**TASK ITEM:**
Say how many lines in the entries below mention "inputs", with no other words.

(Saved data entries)
=== Begin Enclosure ===
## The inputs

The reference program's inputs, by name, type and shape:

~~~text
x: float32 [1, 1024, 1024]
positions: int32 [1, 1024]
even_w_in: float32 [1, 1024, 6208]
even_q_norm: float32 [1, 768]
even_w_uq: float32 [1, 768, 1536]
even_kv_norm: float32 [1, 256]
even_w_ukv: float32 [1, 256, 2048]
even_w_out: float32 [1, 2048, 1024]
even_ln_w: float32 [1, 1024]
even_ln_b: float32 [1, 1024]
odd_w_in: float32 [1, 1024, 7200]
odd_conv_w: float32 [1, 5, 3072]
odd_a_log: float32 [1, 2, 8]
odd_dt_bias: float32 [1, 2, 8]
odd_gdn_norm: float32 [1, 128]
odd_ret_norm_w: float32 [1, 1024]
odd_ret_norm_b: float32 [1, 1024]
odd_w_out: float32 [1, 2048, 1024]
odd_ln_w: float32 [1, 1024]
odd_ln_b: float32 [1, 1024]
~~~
=== End Enclosure ===
**EXERCISE ANSWER:**
2